Action item: Write out, word for word, only the data from its first line to the line containing "for name, factor".

--- START ---

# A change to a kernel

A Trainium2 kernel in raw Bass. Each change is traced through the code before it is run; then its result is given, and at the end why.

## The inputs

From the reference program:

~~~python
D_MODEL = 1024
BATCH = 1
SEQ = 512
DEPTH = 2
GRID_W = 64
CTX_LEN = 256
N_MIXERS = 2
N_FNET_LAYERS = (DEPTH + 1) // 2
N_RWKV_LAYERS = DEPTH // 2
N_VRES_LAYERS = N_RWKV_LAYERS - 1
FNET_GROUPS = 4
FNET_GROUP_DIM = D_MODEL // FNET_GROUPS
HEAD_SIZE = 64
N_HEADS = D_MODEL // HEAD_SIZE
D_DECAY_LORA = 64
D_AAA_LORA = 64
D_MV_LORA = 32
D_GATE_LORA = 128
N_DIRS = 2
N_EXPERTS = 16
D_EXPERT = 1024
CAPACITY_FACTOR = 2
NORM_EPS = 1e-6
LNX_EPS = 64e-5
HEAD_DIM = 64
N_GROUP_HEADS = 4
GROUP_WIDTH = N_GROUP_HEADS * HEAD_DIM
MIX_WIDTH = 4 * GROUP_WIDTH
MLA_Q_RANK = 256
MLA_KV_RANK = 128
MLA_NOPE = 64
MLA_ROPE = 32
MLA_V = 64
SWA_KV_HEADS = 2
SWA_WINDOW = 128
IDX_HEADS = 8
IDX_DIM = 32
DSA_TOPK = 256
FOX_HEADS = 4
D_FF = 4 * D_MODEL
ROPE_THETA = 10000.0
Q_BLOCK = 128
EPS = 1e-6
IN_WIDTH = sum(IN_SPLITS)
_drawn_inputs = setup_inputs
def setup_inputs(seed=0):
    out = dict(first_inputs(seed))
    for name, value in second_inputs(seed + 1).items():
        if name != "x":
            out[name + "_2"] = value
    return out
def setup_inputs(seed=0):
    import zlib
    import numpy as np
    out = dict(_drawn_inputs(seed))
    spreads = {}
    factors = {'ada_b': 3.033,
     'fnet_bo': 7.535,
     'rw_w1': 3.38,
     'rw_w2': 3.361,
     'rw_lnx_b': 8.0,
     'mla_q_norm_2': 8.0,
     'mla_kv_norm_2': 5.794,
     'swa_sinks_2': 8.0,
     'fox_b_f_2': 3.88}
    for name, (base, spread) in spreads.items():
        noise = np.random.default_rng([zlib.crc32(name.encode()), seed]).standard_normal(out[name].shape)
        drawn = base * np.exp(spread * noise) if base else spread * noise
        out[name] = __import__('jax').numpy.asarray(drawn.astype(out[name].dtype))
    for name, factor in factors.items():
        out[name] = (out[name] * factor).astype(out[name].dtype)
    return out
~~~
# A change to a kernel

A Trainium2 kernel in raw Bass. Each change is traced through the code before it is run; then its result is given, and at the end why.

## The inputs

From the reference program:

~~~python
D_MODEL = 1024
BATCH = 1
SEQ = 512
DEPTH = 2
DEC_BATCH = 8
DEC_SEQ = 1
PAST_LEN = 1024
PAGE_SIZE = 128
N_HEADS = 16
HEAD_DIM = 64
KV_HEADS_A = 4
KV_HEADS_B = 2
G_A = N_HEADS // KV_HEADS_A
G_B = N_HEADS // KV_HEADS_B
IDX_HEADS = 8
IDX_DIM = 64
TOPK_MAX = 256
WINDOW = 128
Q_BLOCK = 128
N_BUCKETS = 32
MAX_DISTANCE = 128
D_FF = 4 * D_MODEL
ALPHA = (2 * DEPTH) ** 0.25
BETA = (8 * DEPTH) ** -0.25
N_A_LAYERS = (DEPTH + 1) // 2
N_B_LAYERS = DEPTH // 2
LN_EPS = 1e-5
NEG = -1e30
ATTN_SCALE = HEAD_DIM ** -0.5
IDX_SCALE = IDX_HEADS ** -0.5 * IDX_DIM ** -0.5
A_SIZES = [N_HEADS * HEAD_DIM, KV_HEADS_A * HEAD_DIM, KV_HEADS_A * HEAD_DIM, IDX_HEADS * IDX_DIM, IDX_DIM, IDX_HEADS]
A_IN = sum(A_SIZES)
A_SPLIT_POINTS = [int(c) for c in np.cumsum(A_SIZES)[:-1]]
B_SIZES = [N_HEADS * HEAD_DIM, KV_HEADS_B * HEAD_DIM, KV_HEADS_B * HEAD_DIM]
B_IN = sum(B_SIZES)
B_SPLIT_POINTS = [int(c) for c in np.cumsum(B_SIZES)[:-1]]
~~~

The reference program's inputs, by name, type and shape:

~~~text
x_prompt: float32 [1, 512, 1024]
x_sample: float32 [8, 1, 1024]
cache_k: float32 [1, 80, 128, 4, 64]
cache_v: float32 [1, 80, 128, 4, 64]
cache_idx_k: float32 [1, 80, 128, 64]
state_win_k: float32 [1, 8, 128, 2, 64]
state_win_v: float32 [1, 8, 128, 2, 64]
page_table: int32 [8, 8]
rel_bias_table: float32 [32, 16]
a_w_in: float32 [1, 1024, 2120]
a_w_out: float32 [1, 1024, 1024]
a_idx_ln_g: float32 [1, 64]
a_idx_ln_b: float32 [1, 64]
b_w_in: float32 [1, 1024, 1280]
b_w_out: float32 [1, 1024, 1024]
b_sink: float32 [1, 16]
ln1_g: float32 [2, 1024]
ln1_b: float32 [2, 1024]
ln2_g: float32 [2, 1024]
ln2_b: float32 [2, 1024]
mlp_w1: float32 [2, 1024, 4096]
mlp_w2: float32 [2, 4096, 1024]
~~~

--- END ---

Finished exercise:
# A change to a kernel

A Trainium2 kernel in raw Bass. Each change is traced through the code before it is run; then its result is given, and at the end why.

## The inputs

From the reference program:

~~~python
D_MODEL = 1024
BATCH = 1
SEQ = 512
DEPTH = 2
GRID_W = 64
CTX_LEN = 256
N_MIXERS = 2
N_FNET_LAYERS = (DEPTH + 1) // 2
N_RWKV_LAYERS = DEPTH // 2
N_VRES_LAYERS = N_RWKV_LAYERS - 1
FNET_GROUPS = 4
FNET_GROUP_DIM = D_MODEL // FNET_GROUPS
HEAD_SIZE = 64
N_HEADS = D_MODEL // HEAD_SIZE
D_DECAY_LORA = 64
D_AAA_LORA = 64
D_MV_LORA = 32
D_GATE_LORA = 128
N_DIRS = 2
N_EXPERTS = 16
D_EXPERT = 1024
CAPACITY_FACTOR = 2
NORM_EPS = 1e-6
LNX_EPS = 64e-5
HEAD_DIM = 64
N_GROUP_HEADS = 4
GROUP_WIDTH = N_GROUP_HEADS * HEAD_DIM
MIX_WIDTH = 4 * GROUP_WIDTH
MLA_Q_RANK = 256
MLA_KV_RANK = 128
MLA_NOPE = 64
MLA_ROPE = 32
MLA_V = 64
SWA_KV_HEADS = 2
SWA_WINDOW = 128
IDX_HEADS = 8
IDX_DIM = 32
DSA_TOPK = 256
FOX_HEADS = 4
D_FF = 4 * D_MODEL
ROPE_THETA = 10000.0
Q_BLOCK = 128
EPS = 1e-6
IN_WIDTH = sum(IN_SPLITS)
_drawn_inputs = setup_inputs
def setup_inputs(seed=0):
    out = dict(first_inputs(seed))
    for name, value in second_inputs(seed + 1).items():
        if name != "x":
            out[name + "_2"] = value
    return out
def setup_inputs(seed=0):
    import zlib
    import numpy as np
    out = dict(_drawn_inputs(seed))
    spreads = {}
    factors = {'ada_b': 3.033,
     'fnet_bo': 7.535,
     'rw_w1': 3.38,
     'rw_w2': 3.361,
     'rw_lnx_b': 8.0,
     'mla_q_norm_2': 8.0,
     'mla_kv_norm_2': 5.794,
     'swa_sinks_2': 8.0,
     'fox_b_f_2': 3.88}
    for name, (base, spread) in spreads.items():
        noise = np.random.default_rng([zlib.crc32(name.encode()), seed]).standard_normal(out[name].shape)
        drawn = base * np.exp(spread * noise) if base else spread * noise
        out[name] = __import__('jax').numpy.asarray(drawn.astype(out[name].dtype))
    for name, factor in factors.items():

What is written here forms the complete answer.